• [Problem details]
In the entries below, count the lines that contain the word "dict" and give only that number.

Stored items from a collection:
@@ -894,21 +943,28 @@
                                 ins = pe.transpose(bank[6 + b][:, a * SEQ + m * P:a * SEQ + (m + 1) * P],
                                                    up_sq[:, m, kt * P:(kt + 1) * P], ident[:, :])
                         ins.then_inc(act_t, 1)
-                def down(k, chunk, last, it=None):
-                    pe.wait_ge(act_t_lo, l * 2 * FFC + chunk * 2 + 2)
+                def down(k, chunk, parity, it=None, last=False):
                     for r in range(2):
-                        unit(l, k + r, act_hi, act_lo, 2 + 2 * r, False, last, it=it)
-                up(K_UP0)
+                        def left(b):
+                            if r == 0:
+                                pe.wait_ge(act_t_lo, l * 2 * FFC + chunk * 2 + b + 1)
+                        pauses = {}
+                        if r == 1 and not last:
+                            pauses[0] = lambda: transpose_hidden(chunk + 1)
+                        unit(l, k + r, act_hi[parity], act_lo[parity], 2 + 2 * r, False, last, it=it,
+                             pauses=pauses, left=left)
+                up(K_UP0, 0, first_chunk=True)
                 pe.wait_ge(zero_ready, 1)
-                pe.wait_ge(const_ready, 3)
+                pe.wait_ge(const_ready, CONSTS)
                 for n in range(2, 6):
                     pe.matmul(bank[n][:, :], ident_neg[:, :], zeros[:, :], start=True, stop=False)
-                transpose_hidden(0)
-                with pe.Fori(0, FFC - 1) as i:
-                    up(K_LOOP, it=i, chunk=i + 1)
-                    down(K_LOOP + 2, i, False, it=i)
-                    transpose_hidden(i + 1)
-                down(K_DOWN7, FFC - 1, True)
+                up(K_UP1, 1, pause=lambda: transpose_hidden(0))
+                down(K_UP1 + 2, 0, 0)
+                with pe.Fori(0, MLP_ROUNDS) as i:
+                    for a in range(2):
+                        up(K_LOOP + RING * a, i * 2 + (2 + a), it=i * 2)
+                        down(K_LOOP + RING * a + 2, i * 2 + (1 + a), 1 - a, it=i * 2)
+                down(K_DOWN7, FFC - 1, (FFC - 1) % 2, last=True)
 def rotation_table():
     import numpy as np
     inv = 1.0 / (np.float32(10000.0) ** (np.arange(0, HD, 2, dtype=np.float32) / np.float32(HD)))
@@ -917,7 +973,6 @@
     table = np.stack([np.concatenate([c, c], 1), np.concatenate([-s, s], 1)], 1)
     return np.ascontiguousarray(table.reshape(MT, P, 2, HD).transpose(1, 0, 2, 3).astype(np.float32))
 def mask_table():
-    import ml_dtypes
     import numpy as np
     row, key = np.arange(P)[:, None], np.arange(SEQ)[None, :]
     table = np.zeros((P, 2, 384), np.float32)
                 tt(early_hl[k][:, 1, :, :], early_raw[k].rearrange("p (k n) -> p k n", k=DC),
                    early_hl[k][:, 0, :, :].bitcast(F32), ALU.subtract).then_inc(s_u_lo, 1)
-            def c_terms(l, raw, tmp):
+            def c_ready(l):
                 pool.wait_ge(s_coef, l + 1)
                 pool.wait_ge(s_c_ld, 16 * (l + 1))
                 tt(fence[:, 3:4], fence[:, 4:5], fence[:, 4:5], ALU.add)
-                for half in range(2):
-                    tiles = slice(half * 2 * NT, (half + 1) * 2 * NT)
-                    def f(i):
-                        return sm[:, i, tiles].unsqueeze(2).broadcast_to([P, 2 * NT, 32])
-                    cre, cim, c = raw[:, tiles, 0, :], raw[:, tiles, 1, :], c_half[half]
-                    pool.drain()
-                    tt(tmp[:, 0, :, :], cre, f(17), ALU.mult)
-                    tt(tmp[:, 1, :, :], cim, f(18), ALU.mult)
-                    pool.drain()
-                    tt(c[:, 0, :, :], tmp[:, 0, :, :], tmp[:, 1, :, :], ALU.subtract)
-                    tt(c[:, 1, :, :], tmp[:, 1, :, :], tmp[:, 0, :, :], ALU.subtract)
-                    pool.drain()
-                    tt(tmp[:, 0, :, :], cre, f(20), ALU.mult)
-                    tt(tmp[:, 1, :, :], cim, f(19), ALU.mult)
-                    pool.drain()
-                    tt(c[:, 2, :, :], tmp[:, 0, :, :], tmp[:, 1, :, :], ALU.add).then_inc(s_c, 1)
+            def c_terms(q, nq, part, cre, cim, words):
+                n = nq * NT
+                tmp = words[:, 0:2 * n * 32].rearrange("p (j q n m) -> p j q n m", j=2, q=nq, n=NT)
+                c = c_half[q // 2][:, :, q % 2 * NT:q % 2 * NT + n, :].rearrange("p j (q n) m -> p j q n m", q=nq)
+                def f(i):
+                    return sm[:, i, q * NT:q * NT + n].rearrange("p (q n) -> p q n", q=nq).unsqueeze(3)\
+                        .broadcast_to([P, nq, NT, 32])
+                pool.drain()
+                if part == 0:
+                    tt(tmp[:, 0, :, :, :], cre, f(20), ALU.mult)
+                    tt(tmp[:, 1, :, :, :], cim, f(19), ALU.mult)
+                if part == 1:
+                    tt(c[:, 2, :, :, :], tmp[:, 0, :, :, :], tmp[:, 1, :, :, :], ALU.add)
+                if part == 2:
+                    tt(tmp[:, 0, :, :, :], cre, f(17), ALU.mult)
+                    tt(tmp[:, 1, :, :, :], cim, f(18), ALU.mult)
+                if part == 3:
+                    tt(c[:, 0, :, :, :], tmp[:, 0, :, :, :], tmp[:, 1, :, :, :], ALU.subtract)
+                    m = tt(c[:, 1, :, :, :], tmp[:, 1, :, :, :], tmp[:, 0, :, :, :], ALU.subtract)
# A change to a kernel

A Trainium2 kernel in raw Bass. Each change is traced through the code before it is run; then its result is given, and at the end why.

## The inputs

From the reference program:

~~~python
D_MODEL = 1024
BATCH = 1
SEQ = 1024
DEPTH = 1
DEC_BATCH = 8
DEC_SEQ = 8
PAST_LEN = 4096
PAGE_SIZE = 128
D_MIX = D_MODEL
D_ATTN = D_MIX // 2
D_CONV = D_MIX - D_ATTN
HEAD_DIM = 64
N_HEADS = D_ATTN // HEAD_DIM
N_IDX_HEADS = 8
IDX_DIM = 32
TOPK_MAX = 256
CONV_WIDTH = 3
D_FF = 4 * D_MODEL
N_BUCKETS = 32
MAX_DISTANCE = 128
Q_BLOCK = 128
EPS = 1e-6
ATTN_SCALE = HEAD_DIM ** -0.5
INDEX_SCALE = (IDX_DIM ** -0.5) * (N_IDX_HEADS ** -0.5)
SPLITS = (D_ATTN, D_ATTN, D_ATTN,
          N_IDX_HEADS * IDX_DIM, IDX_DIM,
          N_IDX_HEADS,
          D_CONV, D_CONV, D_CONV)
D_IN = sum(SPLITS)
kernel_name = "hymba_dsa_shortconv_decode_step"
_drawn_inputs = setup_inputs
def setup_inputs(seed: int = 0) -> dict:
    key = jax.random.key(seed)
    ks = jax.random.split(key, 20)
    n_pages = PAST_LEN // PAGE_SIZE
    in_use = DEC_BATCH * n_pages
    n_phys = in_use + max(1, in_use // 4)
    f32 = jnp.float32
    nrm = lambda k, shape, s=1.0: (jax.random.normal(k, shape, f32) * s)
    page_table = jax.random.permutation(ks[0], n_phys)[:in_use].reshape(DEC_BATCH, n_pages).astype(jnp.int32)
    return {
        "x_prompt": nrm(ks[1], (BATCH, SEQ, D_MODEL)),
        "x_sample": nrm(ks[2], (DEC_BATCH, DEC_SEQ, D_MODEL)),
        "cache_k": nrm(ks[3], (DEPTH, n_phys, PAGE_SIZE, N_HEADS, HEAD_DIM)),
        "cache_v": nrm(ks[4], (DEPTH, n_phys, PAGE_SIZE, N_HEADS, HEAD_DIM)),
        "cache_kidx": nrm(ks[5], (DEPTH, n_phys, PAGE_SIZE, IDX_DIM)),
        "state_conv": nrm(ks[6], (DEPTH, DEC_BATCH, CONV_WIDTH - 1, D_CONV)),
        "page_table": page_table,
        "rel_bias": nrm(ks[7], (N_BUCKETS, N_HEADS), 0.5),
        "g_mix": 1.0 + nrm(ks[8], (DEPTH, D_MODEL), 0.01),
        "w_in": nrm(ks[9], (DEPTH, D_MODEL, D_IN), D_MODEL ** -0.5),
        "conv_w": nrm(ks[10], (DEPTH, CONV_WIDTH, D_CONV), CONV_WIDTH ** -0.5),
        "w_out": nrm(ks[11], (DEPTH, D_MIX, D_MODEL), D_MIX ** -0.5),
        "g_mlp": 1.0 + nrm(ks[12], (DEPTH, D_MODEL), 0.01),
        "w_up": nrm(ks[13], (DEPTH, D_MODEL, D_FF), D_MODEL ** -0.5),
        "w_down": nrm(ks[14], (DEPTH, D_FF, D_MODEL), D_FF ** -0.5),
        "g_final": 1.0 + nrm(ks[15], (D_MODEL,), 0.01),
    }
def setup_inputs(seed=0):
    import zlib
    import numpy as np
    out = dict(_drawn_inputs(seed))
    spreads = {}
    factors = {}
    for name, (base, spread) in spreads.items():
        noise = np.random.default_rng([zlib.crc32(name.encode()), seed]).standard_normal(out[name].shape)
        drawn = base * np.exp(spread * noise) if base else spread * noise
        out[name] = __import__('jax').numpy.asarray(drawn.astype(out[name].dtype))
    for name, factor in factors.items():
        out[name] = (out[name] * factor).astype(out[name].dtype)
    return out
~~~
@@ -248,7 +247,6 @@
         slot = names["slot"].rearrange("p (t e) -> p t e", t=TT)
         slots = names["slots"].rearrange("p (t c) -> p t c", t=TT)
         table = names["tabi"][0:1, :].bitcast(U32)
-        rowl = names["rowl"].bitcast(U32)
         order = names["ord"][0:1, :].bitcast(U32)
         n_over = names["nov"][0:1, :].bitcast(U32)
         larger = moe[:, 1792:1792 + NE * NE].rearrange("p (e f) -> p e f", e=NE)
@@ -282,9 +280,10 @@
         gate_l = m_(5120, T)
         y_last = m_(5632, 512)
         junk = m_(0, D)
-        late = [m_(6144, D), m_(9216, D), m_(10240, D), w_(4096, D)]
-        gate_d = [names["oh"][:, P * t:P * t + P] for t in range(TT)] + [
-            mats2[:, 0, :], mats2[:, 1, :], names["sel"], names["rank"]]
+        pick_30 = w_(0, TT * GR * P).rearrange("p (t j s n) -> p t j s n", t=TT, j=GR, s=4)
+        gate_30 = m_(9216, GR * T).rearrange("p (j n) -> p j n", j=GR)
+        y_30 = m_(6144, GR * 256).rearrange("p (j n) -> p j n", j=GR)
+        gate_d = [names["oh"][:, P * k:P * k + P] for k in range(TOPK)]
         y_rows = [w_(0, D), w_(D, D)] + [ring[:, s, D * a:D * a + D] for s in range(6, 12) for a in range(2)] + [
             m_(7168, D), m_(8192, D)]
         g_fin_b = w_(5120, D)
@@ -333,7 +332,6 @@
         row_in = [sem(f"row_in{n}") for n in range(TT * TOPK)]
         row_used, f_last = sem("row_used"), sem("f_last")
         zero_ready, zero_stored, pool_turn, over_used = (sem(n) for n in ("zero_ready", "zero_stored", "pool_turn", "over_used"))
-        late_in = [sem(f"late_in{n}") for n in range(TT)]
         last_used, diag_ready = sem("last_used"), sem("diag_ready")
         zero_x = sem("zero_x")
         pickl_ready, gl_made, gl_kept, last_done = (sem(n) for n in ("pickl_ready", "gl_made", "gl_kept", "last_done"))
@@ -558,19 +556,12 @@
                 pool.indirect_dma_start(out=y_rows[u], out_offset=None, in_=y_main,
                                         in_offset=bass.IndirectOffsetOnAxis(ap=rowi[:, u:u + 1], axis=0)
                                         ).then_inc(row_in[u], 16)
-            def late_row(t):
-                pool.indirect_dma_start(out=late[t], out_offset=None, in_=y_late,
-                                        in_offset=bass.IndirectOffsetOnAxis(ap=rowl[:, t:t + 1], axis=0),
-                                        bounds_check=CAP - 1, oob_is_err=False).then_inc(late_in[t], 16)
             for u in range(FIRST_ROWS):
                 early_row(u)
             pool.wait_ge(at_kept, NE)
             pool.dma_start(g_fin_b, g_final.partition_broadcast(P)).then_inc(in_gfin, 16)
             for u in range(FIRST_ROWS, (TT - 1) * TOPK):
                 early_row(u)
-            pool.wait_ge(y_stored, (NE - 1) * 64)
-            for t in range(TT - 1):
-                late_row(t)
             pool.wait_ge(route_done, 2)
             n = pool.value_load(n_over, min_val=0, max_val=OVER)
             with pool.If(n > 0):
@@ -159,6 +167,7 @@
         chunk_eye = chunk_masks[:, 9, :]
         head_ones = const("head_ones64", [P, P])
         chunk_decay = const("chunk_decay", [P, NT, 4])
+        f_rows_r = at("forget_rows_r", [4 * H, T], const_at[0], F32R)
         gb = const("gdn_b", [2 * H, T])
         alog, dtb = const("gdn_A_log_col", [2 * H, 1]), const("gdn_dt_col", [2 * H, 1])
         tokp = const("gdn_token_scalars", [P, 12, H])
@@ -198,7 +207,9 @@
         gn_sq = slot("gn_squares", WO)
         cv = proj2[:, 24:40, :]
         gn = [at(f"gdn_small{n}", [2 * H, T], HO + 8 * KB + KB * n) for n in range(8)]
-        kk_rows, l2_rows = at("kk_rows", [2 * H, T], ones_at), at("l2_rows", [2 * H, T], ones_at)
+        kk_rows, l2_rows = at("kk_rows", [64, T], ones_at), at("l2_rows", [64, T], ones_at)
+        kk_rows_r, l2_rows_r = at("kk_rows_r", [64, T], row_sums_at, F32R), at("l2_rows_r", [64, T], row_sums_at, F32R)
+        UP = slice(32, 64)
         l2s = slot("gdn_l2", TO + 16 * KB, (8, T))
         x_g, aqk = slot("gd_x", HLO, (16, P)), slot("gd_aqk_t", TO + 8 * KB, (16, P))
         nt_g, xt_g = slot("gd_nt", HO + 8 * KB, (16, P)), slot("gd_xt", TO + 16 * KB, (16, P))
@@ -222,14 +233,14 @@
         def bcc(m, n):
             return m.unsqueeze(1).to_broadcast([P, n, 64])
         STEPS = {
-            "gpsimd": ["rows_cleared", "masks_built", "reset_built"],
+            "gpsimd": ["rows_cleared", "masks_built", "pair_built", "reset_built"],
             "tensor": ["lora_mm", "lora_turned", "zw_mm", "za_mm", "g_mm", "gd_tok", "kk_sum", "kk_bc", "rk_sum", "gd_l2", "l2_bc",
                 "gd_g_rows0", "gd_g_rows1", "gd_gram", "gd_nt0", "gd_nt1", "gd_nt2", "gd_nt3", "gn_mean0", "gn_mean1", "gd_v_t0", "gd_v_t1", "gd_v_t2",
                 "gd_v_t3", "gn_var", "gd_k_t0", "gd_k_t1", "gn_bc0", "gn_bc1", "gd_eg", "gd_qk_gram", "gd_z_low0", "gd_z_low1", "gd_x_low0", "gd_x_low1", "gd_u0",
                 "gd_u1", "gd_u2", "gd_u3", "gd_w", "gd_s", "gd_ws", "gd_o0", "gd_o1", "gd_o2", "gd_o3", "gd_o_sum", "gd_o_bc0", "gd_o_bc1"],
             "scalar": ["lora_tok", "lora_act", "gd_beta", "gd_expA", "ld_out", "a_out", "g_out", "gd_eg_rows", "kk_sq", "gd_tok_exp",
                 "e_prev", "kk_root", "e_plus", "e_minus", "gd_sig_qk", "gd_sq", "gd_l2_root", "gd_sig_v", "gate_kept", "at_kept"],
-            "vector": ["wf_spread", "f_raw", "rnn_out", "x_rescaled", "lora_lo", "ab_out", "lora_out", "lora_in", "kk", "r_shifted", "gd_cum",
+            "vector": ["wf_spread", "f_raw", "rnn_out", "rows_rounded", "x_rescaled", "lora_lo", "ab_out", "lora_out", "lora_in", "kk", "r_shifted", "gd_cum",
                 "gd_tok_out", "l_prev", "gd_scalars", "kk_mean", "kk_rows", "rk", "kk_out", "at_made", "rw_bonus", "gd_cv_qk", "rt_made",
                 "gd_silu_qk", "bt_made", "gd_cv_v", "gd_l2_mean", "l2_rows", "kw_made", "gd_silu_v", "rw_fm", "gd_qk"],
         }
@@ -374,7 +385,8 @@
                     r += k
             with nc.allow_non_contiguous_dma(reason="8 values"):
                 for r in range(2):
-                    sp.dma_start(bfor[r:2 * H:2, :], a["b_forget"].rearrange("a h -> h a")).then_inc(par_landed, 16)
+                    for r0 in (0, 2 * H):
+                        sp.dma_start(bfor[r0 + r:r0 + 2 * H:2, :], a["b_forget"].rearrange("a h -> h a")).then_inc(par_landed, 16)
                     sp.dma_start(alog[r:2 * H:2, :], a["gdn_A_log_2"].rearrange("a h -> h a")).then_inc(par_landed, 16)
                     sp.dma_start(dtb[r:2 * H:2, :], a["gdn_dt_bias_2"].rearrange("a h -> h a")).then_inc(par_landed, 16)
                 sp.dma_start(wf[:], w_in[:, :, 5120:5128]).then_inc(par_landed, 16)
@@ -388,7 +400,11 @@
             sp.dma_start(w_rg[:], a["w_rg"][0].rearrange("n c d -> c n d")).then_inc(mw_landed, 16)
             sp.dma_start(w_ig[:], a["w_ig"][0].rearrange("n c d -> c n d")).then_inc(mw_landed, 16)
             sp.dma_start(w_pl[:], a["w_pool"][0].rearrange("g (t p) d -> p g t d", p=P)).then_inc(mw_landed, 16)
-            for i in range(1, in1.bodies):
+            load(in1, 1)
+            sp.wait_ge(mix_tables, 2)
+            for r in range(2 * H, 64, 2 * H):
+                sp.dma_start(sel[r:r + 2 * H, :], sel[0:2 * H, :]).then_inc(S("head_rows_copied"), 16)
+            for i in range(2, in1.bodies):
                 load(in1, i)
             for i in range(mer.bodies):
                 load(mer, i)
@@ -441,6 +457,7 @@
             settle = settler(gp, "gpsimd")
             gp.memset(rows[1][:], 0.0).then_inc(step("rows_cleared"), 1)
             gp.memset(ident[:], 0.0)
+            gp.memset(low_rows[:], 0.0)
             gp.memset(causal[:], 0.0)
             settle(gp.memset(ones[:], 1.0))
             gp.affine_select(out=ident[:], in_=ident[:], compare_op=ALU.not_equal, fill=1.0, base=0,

• [Exercise output]
2